-- Source data --
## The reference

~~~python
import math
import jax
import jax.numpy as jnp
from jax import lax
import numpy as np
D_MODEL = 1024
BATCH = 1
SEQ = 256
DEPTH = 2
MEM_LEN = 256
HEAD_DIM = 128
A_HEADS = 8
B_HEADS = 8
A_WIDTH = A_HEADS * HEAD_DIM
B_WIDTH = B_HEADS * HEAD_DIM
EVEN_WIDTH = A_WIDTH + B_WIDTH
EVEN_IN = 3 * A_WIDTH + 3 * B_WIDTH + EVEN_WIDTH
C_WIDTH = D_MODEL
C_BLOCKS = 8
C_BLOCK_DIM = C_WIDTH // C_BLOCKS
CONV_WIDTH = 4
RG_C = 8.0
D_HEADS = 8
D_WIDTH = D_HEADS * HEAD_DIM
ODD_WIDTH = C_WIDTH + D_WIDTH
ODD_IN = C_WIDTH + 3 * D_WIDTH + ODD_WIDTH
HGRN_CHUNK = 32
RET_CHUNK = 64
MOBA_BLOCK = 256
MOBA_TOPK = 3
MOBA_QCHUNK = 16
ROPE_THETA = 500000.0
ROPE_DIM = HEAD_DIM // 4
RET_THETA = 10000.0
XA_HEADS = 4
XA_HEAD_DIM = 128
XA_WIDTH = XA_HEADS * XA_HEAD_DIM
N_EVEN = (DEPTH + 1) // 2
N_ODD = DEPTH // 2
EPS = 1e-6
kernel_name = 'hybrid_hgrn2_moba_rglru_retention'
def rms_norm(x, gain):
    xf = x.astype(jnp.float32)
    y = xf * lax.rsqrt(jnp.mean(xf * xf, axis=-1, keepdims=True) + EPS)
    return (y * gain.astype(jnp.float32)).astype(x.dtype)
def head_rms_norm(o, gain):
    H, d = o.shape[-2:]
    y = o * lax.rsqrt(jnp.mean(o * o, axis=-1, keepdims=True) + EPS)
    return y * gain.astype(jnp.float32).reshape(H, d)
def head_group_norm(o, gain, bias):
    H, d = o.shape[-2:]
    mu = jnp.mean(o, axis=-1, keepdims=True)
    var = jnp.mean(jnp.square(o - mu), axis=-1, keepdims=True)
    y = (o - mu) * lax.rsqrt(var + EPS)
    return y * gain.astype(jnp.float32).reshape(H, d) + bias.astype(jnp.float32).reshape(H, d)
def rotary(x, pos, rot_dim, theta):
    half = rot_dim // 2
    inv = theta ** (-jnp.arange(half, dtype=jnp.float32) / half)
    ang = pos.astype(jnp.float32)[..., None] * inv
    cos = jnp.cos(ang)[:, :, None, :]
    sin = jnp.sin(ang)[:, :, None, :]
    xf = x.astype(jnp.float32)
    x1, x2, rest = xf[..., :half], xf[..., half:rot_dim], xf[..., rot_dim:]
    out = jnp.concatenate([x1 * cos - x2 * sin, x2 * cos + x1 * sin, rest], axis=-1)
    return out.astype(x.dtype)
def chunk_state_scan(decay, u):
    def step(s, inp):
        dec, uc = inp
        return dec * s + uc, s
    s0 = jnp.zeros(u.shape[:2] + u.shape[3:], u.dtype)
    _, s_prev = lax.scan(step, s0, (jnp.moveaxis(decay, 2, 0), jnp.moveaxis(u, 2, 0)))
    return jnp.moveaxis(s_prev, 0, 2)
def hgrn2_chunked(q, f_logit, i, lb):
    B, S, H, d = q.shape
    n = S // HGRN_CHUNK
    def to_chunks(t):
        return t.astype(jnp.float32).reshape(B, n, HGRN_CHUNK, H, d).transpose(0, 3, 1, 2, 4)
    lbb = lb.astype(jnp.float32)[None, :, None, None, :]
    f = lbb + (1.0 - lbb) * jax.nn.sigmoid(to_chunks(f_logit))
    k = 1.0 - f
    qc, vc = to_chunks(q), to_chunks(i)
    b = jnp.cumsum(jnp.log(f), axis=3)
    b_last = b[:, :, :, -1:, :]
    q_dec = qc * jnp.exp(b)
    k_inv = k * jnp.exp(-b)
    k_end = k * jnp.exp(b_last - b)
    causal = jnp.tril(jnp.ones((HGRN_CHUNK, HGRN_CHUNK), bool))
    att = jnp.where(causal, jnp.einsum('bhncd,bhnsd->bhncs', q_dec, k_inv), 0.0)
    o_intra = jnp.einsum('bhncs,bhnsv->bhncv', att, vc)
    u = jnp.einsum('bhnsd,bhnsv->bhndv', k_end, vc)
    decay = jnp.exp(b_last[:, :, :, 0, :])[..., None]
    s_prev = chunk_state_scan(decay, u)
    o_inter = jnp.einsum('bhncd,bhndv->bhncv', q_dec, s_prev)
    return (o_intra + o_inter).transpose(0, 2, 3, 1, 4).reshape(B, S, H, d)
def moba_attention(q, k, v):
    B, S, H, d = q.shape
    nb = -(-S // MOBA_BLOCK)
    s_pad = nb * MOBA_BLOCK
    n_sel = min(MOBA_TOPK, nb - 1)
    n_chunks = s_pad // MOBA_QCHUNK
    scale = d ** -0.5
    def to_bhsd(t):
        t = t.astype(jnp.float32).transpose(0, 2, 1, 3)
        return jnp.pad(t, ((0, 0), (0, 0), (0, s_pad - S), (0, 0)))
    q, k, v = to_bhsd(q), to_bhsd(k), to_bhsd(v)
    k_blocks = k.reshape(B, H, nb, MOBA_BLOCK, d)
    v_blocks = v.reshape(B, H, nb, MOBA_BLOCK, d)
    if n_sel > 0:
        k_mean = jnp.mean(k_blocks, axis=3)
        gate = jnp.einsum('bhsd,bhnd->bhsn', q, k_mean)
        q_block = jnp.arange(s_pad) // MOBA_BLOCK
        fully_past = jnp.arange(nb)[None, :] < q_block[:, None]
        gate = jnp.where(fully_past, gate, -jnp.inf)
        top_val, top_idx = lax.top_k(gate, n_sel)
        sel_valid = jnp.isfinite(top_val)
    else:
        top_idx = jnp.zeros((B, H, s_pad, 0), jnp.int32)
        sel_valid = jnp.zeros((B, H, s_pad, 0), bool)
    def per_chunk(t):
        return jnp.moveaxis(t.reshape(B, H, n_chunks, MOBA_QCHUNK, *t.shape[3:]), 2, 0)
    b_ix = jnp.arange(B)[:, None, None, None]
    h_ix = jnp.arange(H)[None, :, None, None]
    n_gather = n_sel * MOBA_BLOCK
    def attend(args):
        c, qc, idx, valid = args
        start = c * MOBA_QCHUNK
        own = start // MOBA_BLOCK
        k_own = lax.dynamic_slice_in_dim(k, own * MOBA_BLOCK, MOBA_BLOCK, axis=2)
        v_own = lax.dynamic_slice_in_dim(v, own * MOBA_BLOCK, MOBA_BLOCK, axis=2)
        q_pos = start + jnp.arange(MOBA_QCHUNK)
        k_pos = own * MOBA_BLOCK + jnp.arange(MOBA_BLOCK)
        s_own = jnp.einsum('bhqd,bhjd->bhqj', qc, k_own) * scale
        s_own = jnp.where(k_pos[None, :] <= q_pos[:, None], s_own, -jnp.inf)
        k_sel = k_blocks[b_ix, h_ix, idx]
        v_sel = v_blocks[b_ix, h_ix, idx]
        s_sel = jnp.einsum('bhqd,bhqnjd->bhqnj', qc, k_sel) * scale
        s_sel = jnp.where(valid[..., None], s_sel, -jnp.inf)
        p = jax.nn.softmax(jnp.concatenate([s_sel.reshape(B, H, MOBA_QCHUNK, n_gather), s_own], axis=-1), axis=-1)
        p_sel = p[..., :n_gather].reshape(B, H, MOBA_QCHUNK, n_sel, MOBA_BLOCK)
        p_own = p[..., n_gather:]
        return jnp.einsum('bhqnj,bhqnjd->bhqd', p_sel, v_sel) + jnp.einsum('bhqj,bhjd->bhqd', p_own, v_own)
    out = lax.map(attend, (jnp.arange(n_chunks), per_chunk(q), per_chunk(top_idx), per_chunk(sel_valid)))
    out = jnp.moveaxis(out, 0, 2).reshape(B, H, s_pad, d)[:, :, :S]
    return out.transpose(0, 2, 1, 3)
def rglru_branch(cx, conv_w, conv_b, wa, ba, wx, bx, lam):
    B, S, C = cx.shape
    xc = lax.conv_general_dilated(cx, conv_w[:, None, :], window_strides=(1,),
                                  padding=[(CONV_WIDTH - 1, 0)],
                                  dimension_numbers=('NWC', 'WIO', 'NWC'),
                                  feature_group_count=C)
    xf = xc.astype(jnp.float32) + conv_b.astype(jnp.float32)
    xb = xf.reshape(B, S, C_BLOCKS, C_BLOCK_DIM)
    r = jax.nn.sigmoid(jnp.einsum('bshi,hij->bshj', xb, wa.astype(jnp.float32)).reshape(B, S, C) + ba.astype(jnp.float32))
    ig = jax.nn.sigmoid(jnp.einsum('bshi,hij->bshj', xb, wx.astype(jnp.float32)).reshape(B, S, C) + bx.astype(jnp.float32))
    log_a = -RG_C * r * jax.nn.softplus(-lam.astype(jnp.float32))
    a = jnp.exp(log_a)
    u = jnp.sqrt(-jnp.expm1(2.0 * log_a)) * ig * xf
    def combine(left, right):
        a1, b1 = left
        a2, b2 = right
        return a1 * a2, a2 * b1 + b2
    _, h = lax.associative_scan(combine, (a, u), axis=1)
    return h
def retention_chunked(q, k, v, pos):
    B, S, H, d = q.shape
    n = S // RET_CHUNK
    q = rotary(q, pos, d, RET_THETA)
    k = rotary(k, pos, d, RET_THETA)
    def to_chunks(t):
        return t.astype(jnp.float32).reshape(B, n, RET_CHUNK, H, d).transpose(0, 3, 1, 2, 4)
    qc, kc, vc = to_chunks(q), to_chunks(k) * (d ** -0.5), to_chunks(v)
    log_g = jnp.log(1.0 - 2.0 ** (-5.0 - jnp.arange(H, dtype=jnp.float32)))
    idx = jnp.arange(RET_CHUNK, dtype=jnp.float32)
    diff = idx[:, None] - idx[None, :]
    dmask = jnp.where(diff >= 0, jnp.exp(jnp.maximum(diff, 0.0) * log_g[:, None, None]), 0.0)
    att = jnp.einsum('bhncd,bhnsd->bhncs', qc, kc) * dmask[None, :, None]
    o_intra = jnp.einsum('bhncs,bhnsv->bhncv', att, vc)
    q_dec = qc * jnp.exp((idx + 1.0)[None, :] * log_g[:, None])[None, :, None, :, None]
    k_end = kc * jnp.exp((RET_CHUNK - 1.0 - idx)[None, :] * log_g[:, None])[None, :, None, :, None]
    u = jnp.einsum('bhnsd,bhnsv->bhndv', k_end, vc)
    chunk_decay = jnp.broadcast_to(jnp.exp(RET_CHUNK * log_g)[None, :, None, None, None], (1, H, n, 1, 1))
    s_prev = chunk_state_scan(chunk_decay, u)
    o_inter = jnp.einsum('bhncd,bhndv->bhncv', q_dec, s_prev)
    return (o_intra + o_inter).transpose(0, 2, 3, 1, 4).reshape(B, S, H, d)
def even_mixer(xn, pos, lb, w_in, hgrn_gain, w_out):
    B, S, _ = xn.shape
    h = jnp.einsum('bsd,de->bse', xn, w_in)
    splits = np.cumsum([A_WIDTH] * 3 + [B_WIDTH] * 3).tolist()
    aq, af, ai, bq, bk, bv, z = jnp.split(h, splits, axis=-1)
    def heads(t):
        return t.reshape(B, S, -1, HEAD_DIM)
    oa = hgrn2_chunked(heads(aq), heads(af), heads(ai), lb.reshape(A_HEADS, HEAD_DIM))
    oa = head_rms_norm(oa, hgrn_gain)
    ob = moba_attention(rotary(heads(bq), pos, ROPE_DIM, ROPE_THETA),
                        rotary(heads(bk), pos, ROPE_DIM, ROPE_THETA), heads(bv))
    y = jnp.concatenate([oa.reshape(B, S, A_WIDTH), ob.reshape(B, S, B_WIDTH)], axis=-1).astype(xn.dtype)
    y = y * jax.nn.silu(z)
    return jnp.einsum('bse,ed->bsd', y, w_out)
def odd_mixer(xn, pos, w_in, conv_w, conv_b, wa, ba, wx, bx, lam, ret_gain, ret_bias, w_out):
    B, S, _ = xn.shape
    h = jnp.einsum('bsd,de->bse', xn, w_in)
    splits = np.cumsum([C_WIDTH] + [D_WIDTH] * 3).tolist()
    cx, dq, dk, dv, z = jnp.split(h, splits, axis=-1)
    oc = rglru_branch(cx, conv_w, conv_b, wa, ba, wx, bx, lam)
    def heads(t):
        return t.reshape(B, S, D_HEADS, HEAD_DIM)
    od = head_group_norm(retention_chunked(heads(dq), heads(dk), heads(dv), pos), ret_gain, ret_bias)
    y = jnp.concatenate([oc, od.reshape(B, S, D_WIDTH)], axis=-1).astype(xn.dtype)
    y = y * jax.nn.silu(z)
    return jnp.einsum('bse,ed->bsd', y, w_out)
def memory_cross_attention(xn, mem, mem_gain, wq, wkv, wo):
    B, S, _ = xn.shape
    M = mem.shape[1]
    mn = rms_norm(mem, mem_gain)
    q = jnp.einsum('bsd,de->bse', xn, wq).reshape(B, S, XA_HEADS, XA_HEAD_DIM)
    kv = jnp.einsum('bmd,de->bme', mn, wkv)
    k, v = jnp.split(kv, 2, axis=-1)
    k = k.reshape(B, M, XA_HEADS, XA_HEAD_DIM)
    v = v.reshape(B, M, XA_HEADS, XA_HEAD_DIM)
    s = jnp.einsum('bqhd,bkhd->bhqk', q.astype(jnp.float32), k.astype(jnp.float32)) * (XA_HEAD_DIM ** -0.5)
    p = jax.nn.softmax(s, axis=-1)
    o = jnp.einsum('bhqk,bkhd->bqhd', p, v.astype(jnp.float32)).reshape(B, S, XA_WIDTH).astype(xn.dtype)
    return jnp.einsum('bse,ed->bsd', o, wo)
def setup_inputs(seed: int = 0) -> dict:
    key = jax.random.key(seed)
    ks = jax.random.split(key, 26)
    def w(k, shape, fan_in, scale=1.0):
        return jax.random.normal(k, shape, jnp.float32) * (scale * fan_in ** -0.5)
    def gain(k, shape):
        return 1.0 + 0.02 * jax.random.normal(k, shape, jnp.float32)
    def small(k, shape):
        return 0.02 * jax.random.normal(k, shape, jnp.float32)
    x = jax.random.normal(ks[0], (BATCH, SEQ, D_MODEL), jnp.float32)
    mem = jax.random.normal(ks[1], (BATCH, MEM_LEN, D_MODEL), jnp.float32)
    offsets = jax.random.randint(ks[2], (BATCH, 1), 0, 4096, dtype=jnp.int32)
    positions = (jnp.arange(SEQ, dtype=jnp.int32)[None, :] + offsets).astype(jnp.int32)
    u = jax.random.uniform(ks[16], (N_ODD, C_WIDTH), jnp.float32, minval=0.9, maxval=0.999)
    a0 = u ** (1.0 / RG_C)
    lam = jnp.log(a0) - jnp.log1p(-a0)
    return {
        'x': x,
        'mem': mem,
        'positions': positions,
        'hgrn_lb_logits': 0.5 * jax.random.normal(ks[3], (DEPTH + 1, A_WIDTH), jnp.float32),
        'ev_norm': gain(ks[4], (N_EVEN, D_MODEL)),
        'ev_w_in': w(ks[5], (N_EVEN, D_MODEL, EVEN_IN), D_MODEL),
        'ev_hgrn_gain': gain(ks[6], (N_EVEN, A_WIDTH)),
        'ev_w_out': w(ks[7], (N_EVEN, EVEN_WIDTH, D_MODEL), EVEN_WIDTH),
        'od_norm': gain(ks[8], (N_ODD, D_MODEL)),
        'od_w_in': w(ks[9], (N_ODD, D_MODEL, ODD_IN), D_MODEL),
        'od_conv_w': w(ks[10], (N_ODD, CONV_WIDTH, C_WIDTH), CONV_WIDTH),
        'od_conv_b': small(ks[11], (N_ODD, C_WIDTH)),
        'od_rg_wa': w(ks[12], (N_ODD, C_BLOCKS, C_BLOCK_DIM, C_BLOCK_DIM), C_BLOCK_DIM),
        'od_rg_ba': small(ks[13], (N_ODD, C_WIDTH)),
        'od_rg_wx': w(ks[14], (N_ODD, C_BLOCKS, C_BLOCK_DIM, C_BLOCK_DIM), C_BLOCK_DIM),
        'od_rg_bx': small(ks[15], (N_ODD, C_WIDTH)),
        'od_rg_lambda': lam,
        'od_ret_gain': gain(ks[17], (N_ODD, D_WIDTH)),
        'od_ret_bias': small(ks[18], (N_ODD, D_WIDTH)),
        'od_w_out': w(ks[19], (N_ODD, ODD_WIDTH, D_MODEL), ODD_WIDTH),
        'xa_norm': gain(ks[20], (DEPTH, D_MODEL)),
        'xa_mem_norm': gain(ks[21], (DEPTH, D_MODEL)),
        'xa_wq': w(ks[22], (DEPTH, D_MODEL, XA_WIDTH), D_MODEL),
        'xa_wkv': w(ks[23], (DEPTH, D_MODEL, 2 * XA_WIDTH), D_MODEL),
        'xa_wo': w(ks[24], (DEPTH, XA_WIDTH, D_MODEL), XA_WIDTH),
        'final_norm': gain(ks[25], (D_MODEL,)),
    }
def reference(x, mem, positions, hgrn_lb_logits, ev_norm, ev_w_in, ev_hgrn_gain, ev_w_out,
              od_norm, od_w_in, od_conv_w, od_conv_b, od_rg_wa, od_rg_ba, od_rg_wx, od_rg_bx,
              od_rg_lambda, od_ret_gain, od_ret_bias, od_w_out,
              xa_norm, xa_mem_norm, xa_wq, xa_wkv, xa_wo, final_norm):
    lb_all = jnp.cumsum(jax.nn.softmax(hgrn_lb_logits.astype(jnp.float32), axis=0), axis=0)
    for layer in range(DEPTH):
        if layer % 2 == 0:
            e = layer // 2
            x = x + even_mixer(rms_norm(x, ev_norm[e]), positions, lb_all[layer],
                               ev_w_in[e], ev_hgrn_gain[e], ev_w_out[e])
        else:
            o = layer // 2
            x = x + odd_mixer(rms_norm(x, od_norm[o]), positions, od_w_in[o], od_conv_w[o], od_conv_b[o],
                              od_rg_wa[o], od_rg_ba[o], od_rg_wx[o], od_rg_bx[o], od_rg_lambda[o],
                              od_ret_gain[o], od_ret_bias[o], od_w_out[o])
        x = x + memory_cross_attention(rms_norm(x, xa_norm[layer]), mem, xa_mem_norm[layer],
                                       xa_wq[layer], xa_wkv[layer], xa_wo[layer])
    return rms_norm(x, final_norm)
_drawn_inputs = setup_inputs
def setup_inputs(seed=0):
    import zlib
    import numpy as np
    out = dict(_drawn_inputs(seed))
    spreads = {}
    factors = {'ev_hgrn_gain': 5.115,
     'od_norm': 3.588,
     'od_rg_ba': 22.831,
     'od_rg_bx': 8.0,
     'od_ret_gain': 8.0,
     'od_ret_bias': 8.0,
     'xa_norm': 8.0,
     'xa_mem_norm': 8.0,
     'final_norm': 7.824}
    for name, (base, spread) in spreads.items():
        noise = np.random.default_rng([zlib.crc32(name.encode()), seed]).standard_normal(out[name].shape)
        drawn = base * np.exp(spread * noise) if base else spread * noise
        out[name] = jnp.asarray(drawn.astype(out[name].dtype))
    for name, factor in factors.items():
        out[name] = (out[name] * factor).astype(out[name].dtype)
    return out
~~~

-- Task directions --
Please find, in the entries above, every line where "bshi" occurs, and copy it.

-- Final answer --
    r = jax.nn.sigmoid(jnp.einsum('bshi,hij->bshj', xb, wa.astype(jnp.float32)).reshape(B, S, C) + ba.astype(jnp.float32))
    ig = jax.nn.sigmoid(jnp.einsum('bshi,hij->bshj', xb, wx.astype(jnp.float32)).reshape(B, S, C) + bx.astype(jnp.float32))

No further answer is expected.